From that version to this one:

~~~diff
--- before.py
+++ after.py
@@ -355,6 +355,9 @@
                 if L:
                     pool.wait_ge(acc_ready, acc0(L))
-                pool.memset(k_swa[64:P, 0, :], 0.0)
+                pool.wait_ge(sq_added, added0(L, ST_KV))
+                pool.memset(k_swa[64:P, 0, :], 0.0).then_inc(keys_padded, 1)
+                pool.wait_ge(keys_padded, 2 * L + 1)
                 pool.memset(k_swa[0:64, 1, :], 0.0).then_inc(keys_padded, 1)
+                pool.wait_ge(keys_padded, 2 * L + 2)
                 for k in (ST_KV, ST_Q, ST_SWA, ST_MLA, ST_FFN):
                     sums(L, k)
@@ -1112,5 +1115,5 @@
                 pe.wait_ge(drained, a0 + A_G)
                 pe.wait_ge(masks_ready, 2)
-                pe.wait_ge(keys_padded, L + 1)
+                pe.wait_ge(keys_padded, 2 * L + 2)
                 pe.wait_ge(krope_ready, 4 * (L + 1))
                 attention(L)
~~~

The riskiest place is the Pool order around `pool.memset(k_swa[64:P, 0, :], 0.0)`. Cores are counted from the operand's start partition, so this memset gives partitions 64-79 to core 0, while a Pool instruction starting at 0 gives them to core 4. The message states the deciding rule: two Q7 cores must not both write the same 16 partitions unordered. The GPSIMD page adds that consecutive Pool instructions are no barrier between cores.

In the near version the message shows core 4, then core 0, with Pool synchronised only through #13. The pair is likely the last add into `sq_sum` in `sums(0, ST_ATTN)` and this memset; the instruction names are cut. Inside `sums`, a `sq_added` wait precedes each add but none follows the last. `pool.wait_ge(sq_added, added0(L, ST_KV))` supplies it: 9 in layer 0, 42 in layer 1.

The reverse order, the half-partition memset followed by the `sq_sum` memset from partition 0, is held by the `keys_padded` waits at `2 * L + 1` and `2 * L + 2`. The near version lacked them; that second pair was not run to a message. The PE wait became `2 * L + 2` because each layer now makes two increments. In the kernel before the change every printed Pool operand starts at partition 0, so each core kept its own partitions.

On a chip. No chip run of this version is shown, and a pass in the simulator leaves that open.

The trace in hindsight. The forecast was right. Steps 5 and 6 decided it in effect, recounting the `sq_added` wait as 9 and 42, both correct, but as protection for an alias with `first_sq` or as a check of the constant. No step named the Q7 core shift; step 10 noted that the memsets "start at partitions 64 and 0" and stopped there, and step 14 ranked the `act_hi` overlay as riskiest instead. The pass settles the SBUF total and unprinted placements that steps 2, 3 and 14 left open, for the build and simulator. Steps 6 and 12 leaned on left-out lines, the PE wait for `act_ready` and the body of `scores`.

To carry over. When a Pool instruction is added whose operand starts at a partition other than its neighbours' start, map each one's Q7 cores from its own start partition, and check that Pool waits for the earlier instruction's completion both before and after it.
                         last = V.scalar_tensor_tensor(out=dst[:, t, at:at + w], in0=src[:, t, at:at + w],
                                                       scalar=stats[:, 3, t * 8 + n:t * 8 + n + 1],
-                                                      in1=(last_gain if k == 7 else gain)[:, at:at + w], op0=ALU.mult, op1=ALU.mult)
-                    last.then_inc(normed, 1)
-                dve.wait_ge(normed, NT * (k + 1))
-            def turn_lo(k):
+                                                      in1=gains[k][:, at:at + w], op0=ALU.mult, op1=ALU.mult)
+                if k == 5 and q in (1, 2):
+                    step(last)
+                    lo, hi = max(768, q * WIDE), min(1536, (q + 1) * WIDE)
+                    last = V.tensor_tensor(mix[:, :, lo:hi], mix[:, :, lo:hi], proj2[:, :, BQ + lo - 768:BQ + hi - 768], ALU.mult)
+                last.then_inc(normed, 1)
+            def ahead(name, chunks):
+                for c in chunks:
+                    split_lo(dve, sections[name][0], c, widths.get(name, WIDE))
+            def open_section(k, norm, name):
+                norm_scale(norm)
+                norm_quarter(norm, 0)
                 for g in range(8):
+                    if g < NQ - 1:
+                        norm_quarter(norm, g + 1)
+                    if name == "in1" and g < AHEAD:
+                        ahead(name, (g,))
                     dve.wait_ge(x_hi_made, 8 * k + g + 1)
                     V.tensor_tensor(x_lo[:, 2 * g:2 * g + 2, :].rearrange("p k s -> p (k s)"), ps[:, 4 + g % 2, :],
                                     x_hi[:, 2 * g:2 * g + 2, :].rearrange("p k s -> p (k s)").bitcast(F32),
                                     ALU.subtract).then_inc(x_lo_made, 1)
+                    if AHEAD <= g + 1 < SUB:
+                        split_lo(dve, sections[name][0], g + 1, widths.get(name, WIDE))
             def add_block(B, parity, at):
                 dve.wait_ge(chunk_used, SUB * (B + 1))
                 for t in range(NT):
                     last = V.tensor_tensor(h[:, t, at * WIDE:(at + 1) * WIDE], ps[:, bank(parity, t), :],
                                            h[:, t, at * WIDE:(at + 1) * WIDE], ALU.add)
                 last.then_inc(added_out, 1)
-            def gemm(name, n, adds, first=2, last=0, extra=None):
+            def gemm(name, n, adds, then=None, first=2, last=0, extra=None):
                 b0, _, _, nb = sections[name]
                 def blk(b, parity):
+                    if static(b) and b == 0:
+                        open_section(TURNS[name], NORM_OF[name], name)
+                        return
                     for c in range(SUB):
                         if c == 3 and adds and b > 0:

------------------------

-- Aim of the task --
Full transcription, please: every entry, exactly as written.

-- Answer box --
From that version to this one:

~~~diff
--- before.py
+++ after.py
@@ -355,6 +355,9 @@
                 if L:
                     pool.wait_ge(acc_ready, acc0(L))
-                pool.memset(k_swa[64:P, 0, :], 0.0)
+                pool.wait_ge(sq_added, added0(L, ST_KV))
+                pool.memset(k_swa[64:P, 0, :], 0.0).then_inc(keys_padded, 1)
+                pool.wait_ge(keys_padded, 2 * L + 1)
                 pool.memset(k_swa[0:64, 1, :], 0.0).then_inc(keys_padded, 1)
+                pool.wait_ge(keys_padded, 2 * L + 2)
                 for k in (ST_KV, ST_Q, ST_SWA, ST_MLA, ST_FFN):
                     sums(L, k)
@@ -1112,5 +1115,5 @@
                 pe.wait_ge(drained, a0 + A_G)
                 pe.wait_ge(masks_ready, 2)
-                pe.wait_ge(keys_padded, L + 1)
+                pe.wait_ge(keys_padded, 2 * L + 2)
                 pe.wait_ge(krope_ready, 4 * (L + 1))
                 attention(L)
~~~

The riskiest place is the Pool order around `pool.memset(k_swa[64:P, 0, :], 0.0)`. Cores are counted from the operand's start partition, so this memset gives partitions 64-79 to core 0, while a Pool instruction starting at 0 gives them to core 4. The message states the deciding rule: two Q7 cores must not both write the same 16 partitions unordered. The GPSIMD page adds that consecutive Pool instructions are no barrier between cores.

In the near version the message shows core 4, then core 0, with Pool synchronised only through #13. The pair is likely the last add into `sq_sum` in `sums(0, ST_ATTN)` and this memset; the instruction names are cut. Inside `sums`, a `sq_added` wait precedes each add but none follows the last. `pool.wait_ge(sq_added, added0(L, ST_KV))` supplies it: 9 in layer 0, 42 in layer 1.

The reverse order, the half-partition memset followed by the `sq_sum` memset from partition 0, is held by the `keys_padded` waits at `2 * L + 1` and `2 * L + 2`. The near version lacked them; that second pair was not run to a message. The PE wait became `2 * L + 2` because each layer now makes two increments. In the kernel before the change every printed Pool operand starts at partition 0, so each core kept its own partitions.

On a chip. No chip run of this version is shown, and a pass in the simulator leaves that open.

The trace in hindsight. The forecast was right. Steps 5 and 6 decided it in effect, recounting the `sq_added` wait as 9 and 42, both correct, but as protection for an alias with `first_sq` or as a check of the constant. No step named the Q7 core shift; step 10 noted that the memsets "start at partitions 64 and 0" and stopped there, and step 14 ranked the `act_hi` overlay as riskiest instead. The pass settles the SBUF total and unprinted placements that steps 2, 3 and 14 left open, for the build and simulator. Steps 6 and 12 leaned on left-out lines, the PE wait for `act_ready` and the body of `scores`.

To carry over. When a Pool instruction is added whose operand starts at a partition other than its neighbours' start, map each one's Q7 cores from its own start partition, and check that Pool waits for the earlier instruction's completion both before and after it.
                         last = V.scalar_tensor_tensor(out=dst[:, t, at:at + w], in0=src[:, t, at:at + w],
                                                       scalar=stats[:, 3, t * 8 + n:t * 8 + n + 1],
-                                                      in1=(last_gain if k == 7 else gain)[:, at:at + w], op0=ALU.mult, op1=ALU.mult)
-                    last.then_inc(normed, 1)
-                dve.wait_ge(normed, NT * (k + 1))
-            def turn_lo(k):
+                                                      in1=gains[k][:, at:at + w], op0=ALU.mult, op1=ALU.mult)
+                if k == 5 and q in (1, 2):
+                    step(last)
+                    lo, hi = max(768, q * WIDE), min(1536, (q + 1) * WIDE)
+                    last = V.tensor_tensor(mix[:, :, lo:hi], mix[:, :, lo:hi], proj2[:, :, BQ + lo - 768:BQ + hi - 768], ALU.mult)
+                last.then_inc(normed, 1)
+            def ahead(name, chunks):
+                for c in chunks:
+                    split_lo(dve, sections[name][0], c, widths.get(name, WIDE))
+            def open_section(k, norm, name):
+                norm_scale(norm)
+                norm_quarter(norm, 0)
                 for g in range(8):
+                    if g < NQ - 1:
+                        norm_quarter(norm, g + 1)
+                    if name == "in1" and g < AHEAD:
+                        ahead(name, (g,))
                     dve.wait_ge(x_hi_made, 8 * k + g + 1)
                     V.tensor_tensor(x_lo[:, 2 * g:2 * g + 2, :].rearrange("p k s -> p (k s)"), ps[:, 4 + g % 2, :],
                                     x_hi[:, 2 * g:2 * g + 2, :].rearrange("p k s -> p (k s)").bitcast(F32),
                                     ALU.subtract).then_inc(x_lo_made, 1)
+                    if AHEAD <= g + 1 < SUB:
+                        split_lo(dve, sections[name][0], g + 1, widths.get(name, WIDE))
             def add_block(B, parity, at):
                 dve.wait_ge(chunk_used, SUB * (B + 1))
                 for t in range(NT):
                     last = V.tensor_tensor(h[:, t, at * WIDE:(at + 1) * WIDE], ps[:, bank(parity, t), :],
                                            h[:, t, at * WIDE:(at + 1) * WIDE], ALU.add)
                 last.then_inc(added_out, 1)
-            def gemm(name, n, adds, first=2, last=0, extra=None):
+            def gemm(name, n, adds, then=None, first=2, last=0, extra=None):
                 b0, _, _, nb = sections[name]
                 def blk(b, parity):
+                    if static(b) and b == 0:
+                        open_section(TURNS[name], NORM_OF[name], name)
+                        return
                     for c in range(SUB):
                         if c == 3 and adds and b > 0:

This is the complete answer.